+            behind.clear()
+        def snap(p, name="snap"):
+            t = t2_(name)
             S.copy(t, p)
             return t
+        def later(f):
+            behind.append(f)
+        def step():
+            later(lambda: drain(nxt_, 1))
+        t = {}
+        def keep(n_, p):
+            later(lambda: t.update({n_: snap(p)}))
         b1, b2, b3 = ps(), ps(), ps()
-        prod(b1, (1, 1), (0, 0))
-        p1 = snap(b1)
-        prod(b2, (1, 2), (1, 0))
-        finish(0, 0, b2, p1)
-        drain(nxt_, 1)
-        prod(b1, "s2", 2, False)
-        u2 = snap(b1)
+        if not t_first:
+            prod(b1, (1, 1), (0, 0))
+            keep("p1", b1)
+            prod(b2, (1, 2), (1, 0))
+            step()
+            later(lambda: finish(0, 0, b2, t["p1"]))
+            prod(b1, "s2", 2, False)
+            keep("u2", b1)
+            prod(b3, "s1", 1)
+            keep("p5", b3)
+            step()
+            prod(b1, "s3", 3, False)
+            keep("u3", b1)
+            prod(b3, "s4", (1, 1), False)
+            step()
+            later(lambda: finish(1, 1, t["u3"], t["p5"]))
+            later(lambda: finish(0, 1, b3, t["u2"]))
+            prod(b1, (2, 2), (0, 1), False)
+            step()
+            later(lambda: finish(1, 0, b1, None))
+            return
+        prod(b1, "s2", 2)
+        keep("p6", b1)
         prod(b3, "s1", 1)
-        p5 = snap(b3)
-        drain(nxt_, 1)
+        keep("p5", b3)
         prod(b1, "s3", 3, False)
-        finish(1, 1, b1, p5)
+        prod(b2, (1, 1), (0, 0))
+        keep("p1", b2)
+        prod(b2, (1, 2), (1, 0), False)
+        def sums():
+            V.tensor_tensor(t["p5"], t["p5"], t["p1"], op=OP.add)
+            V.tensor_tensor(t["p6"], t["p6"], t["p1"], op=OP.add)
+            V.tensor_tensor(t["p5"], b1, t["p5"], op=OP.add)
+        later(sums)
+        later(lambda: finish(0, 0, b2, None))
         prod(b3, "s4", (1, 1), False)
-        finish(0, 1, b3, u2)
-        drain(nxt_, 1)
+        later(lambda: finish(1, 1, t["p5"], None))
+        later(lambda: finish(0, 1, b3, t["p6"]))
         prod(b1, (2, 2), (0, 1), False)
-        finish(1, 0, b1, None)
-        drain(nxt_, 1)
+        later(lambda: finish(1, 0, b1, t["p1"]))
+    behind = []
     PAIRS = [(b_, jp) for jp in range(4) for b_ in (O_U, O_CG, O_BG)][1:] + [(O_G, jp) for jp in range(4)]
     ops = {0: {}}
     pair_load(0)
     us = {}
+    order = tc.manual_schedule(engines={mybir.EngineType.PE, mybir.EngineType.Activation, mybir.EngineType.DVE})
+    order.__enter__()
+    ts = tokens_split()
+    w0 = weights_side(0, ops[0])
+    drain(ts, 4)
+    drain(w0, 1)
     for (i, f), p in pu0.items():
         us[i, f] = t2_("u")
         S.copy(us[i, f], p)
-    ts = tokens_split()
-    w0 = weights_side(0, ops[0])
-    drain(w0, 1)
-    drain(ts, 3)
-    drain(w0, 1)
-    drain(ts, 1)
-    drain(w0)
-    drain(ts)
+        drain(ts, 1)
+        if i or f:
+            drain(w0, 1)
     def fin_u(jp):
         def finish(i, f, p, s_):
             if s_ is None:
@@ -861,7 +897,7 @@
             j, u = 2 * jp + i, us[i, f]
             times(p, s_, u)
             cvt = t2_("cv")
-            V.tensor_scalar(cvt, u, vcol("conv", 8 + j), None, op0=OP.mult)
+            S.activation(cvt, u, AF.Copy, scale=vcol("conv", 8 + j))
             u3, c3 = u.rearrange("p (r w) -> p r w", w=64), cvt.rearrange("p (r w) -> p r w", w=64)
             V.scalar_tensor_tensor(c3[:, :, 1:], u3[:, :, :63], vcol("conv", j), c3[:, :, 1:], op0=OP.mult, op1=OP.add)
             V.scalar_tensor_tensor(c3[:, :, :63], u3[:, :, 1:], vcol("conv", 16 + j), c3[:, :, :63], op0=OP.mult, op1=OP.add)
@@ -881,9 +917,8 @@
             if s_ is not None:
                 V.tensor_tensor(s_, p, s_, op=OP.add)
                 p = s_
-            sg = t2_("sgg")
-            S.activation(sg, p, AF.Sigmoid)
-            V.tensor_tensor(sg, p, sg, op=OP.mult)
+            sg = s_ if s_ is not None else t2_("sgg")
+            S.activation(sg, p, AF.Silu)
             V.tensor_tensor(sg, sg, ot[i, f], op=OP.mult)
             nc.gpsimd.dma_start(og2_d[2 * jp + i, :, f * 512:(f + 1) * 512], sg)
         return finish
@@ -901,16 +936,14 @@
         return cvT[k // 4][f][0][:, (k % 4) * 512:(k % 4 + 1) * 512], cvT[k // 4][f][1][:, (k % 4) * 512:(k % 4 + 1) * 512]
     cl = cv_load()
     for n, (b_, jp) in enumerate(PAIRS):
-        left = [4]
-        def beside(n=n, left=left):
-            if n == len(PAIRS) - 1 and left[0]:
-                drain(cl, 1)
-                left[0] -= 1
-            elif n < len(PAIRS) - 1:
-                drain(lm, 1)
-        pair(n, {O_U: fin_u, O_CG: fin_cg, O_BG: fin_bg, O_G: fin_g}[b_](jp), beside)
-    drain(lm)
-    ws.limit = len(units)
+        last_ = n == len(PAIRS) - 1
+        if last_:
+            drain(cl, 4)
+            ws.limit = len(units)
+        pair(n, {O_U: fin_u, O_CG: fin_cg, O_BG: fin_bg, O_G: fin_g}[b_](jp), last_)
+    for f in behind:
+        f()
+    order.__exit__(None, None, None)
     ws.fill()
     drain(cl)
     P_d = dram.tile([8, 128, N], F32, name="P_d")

→ **TASK REQUIREMENTS**
Please count up the lines in the listing above holding the string "order", and say the number with nothing else.

→ **YOUR SOLUTION**
3